(Items from a dataset)
<<<<
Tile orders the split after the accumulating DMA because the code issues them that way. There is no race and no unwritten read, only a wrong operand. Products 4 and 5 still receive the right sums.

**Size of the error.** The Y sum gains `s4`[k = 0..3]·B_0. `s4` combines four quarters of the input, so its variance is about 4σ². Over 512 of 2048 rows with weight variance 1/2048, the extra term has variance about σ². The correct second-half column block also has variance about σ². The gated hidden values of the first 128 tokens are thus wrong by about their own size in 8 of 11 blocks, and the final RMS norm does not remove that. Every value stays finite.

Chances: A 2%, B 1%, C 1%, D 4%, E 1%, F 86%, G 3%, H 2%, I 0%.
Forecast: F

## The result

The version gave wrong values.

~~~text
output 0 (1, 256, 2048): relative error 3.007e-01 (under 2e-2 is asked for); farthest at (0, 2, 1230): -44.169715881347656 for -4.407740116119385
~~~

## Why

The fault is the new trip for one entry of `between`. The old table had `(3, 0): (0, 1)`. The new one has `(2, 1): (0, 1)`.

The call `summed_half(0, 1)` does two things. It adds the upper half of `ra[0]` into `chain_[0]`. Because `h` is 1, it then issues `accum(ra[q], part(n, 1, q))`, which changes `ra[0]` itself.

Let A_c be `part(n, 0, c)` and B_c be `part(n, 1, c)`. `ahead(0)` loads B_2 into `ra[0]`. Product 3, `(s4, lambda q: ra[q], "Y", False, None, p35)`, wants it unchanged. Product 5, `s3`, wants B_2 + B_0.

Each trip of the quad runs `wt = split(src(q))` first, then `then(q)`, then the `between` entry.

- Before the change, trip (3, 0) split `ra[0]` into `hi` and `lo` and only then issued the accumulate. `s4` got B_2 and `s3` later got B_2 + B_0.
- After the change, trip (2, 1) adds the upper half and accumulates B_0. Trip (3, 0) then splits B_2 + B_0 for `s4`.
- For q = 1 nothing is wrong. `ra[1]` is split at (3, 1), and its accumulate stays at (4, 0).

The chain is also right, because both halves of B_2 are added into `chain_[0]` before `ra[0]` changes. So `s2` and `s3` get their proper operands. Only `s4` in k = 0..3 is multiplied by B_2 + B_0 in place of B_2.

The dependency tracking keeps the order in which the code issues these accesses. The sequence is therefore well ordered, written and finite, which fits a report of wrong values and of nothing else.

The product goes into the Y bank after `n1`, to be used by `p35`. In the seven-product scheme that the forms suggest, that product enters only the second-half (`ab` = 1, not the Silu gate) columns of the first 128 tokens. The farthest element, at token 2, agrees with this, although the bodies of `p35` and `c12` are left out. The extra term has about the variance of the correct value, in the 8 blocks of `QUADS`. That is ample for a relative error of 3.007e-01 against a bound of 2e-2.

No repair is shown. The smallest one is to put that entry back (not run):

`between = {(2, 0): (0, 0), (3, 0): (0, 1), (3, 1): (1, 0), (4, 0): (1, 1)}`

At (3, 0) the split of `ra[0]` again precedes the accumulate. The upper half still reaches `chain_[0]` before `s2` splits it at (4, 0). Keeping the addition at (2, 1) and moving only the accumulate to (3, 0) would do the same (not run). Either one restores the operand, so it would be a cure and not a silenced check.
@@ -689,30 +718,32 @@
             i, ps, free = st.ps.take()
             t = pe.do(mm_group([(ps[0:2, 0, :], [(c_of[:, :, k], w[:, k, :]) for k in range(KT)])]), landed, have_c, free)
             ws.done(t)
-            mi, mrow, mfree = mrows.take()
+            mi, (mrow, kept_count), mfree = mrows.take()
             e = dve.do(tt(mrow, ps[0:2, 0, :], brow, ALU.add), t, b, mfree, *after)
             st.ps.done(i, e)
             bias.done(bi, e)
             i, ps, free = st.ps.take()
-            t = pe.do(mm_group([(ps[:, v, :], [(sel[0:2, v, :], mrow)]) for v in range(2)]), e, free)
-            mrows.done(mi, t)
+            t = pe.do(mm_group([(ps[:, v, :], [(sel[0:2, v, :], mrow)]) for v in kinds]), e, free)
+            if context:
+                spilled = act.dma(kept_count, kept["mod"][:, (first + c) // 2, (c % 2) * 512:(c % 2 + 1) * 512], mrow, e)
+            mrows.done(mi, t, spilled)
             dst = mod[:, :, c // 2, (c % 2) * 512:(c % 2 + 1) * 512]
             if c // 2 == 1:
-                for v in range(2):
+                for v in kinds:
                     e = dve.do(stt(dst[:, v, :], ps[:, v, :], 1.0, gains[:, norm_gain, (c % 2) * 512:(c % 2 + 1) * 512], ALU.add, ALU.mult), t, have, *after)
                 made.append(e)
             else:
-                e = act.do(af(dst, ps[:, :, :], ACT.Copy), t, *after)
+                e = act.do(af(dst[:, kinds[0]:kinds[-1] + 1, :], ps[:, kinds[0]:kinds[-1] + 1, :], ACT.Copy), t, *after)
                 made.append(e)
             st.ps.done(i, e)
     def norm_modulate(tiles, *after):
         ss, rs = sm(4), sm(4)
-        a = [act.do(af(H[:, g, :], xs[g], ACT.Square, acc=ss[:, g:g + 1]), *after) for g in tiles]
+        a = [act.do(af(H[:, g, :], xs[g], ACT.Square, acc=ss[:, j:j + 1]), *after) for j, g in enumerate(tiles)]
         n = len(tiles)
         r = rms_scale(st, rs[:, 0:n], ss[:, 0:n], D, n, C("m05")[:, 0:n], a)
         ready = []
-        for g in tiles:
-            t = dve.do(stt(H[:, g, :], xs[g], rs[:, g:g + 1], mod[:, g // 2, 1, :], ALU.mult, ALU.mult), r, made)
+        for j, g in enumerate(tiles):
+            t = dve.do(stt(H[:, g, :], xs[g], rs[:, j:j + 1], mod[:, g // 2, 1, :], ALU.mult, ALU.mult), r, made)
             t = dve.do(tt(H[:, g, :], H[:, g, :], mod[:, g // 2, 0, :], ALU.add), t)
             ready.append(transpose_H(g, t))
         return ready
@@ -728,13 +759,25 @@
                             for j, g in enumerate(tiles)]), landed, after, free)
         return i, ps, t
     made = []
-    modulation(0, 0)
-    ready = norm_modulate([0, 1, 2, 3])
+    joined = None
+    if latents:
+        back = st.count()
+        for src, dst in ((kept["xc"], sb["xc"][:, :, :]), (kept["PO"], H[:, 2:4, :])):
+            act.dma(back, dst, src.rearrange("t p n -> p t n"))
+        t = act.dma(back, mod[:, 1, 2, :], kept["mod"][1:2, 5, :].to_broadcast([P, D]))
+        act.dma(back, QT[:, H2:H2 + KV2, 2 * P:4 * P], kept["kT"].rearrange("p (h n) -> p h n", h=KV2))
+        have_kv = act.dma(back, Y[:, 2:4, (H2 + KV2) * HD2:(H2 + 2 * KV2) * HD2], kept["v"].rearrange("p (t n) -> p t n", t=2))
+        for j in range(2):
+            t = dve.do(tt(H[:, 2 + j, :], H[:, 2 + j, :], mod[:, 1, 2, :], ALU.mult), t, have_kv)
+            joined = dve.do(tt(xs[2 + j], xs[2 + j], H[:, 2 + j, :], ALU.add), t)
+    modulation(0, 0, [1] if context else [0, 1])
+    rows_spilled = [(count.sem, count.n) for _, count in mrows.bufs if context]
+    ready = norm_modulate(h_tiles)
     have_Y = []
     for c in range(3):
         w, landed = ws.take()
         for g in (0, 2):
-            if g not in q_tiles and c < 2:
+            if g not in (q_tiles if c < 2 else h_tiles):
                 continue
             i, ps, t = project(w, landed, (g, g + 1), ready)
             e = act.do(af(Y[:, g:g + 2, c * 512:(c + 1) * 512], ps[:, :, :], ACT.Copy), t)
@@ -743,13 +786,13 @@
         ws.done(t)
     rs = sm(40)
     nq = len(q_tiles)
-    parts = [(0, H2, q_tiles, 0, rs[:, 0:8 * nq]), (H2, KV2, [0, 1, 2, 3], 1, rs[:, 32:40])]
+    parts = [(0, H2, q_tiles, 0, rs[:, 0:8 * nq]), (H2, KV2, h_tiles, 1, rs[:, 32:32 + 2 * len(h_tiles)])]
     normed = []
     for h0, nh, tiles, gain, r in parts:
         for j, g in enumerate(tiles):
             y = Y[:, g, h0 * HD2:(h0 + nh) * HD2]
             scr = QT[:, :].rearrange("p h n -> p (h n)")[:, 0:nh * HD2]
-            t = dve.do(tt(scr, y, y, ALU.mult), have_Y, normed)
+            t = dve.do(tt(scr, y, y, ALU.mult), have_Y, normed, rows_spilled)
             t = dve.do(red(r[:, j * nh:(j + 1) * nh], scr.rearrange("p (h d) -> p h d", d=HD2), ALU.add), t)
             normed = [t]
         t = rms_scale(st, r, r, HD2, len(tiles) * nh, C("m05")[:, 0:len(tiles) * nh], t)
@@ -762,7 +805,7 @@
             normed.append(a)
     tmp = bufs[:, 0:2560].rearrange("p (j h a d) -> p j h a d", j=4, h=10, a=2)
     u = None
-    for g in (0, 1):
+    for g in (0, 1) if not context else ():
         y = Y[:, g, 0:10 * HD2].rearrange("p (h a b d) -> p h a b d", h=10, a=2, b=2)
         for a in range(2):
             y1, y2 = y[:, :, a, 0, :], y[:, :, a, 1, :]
>>>>
In the records above, the line with "return ready" marks the start and the line with "i, ps, t = project(w, landed, (g, g" marks the end; copy that stretch exactly, both lines included, and nothing else.

         return ready
@@ -728,13 +759,25 @@
                             for j, g in enumerate(tiles)]), landed, after, free)
         return i, ps, t
     made = []
-    modulation(0, 0)
-    ready = norm_modulate([0, 1, 2, 3])
+    joined = None
+    if latents:
+        back = st.count()
+        for src, dst in ((kept["xc"], sb["xc"][:, :, :]), (kept["PO"], H[:, 2:4, :])):
+            act.dma(back, dst, src.rearrange("t p n -> p t n"))
+        t = act.dma(back, mod[:, 1, 2, :], kept["mod"][1:2, 5, :].to_broadcast([P, D]))
+        act.dma(back, QT[:, H2:H2 + KV2, 2 * P:4 * P], kept["kT"].rearrange("p (h n) -> p h n", h=KV2))
+        have_kv = act.dma(back, Y[:, 2:4, (H2 + KV2) * HD2:(H2 + 2 * KV2) * HD2], kept["v"].rearrange("p (t n) -> p t n", t=2))
+        for j in range(2):
+            t = dve.do(tt(H[:, 2 + j, :], H[:, 2 + j, :], mod[:, 1, 2, :], ALU.mult), t, have_kv)
+            joined = dve.do(tt(xs[2 + j], xs[2 + j], H[:, 2 + j, :], ALU.add), t)
+    modulation(0, 0, [1] if context else [0, 1])
+    rows_spilled = [(count.sem, count.n) for _, count in mrows.bufs if context]
+    ready = norm_modulate(h_tiles)
     have_Y = []
     for c in range(3):
         w, landed = ws.take()
         for g in (0, 2):
-            if g not in q_tiles and c < 2:
+            if g not in (q_tiles if c < 2 else h_tiles):
                 continue
             i, ps, t = project(w, landed, (g, g + 1), ready)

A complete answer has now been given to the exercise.